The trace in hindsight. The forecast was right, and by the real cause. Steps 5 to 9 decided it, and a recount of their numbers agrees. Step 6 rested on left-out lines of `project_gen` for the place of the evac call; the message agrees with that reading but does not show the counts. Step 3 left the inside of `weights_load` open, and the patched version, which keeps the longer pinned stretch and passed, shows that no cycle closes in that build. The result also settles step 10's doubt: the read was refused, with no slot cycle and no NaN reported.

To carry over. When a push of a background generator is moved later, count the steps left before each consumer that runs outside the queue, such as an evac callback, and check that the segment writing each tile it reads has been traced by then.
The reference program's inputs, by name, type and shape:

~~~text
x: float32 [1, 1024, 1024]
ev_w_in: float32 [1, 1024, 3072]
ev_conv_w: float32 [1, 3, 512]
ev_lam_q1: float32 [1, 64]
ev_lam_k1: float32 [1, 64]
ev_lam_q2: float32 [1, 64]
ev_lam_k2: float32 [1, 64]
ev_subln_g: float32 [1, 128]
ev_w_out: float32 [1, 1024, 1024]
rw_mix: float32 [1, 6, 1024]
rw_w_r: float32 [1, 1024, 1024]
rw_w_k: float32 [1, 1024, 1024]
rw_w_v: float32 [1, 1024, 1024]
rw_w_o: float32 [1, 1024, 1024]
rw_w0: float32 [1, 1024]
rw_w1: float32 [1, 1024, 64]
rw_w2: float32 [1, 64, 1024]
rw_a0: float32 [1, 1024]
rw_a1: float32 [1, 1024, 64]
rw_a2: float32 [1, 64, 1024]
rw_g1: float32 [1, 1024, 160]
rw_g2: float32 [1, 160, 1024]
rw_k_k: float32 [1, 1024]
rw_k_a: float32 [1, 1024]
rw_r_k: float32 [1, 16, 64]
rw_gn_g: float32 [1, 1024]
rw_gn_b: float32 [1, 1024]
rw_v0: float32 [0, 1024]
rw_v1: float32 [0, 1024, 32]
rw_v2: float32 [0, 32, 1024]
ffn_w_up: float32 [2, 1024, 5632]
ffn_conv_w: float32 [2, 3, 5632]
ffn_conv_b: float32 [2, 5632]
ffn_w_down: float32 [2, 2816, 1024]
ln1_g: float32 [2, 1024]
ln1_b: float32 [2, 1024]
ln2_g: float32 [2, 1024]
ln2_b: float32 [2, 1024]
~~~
####################
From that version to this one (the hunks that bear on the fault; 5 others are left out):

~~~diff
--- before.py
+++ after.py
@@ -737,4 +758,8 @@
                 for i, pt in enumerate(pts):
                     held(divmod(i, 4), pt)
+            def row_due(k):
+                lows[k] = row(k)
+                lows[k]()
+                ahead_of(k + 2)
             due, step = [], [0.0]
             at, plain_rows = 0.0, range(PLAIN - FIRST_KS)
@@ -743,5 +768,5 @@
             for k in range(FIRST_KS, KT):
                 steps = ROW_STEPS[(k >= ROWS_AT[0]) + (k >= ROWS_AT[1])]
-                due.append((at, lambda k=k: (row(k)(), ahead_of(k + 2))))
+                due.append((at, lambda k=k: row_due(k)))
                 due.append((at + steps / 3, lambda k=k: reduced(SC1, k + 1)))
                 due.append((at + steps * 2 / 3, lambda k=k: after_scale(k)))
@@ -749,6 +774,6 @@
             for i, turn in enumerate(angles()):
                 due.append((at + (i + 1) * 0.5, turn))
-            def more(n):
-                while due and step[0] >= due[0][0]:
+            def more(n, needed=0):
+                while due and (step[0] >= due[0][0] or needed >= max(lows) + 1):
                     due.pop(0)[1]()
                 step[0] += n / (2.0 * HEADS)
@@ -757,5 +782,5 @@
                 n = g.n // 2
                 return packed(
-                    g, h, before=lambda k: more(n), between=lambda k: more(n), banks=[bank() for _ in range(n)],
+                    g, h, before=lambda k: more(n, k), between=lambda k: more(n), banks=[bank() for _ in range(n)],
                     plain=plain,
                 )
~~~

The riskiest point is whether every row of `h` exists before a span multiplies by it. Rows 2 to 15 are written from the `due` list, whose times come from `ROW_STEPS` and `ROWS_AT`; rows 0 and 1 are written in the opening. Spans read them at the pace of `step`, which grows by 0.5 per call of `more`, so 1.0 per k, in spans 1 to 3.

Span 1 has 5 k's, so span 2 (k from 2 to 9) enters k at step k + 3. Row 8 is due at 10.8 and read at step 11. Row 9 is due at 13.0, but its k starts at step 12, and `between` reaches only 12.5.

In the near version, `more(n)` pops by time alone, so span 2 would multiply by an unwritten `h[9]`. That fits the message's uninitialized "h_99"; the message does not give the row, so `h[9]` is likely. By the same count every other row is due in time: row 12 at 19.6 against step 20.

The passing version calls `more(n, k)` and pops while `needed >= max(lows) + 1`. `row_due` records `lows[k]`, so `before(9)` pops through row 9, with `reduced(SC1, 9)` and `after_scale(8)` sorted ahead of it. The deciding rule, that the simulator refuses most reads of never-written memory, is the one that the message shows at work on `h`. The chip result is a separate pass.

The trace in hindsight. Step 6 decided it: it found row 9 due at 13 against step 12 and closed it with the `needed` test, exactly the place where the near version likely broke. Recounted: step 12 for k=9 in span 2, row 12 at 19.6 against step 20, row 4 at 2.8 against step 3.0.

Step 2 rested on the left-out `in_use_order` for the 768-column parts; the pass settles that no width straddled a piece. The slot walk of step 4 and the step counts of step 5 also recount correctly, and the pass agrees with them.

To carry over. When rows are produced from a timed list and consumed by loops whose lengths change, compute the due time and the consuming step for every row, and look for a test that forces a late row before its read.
####################
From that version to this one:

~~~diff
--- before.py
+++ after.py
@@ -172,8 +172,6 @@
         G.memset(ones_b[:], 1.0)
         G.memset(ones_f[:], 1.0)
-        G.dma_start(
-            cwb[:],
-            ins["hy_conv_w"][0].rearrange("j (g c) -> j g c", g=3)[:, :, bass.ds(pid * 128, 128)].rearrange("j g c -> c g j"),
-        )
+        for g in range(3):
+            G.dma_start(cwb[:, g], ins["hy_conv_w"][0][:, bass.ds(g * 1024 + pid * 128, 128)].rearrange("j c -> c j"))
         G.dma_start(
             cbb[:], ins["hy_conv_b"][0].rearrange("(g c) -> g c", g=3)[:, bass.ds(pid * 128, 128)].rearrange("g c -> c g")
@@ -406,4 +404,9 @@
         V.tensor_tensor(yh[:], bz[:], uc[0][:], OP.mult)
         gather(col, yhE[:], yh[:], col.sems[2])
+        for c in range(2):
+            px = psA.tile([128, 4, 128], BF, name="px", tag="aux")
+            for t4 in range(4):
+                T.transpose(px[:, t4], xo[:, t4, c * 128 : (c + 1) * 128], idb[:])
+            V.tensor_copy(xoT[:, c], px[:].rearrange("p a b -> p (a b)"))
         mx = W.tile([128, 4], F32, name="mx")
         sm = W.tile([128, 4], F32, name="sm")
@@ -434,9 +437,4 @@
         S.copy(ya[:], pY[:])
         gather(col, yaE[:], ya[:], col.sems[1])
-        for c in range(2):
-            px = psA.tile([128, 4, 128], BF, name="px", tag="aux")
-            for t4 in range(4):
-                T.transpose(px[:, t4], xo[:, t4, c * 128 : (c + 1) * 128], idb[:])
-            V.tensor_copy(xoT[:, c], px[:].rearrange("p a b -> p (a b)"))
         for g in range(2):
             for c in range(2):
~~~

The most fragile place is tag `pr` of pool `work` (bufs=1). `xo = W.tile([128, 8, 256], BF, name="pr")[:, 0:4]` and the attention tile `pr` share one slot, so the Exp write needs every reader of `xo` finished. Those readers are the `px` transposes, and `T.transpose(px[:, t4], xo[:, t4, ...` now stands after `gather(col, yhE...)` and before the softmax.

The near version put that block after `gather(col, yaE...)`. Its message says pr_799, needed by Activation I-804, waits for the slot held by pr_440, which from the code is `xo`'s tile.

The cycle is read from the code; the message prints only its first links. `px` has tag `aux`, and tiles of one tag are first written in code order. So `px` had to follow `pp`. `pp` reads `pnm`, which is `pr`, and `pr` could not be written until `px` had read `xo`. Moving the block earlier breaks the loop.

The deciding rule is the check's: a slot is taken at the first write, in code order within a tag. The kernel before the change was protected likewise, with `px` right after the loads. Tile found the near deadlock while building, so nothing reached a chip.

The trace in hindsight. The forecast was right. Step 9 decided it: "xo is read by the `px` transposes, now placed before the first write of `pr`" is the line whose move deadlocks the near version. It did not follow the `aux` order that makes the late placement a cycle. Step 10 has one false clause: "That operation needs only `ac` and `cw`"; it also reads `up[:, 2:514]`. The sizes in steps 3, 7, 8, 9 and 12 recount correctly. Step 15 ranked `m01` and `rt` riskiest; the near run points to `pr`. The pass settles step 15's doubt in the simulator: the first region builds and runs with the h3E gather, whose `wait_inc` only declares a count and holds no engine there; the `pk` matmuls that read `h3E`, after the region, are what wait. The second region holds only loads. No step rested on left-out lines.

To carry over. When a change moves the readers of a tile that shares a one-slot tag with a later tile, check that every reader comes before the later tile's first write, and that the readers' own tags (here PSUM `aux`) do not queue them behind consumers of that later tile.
####################
• WHAT THIS TASK INVOLVES:
Find the word "transposes" in the data and copy out each line where it turns up.

• ANSWER BOX:
The most fragile place is tag `pr` of pool `work` (bufs=1). `xo = W.tile([128, 8, 256], BF, name="pr")[:, 0:4]` and the attention tile `pr` share one slot, so the Exp write needs every reader of `xo` finished. Those readers are the `px` transposes, and `T.transpose(px[:, t4], xo[:, t4, ...` now stands after `gather(col, yhE...)` and before the softmax.
The trace in hindsight. The forecast was right. Step 9 decided it: "xo is read by the `px` transposes, now placed before the first write of `pr`" is the line whose move deadlocks the near version. It did not follow the `aux` order that makes the late placement a cycle. Step 10 has one false clause: "That operation needs only `ac` and `cw`"; it also reads `up[:, 2:514]`. The sizes in steps 3, 7, 8, 9 and 12 recount correctly. Step 15 ranked `m01` and `rt` riskiest; the near run points to `pr`. The pass settles step 15's doubt in the simulator: the first region builds and runs with the h3E gather, whose `wait_inc` only declares a count and holds no engine there; the `pk` matmuls that read `h3E`, after the region, are what wait. The second region holds only loads. No step rested on left-out lines.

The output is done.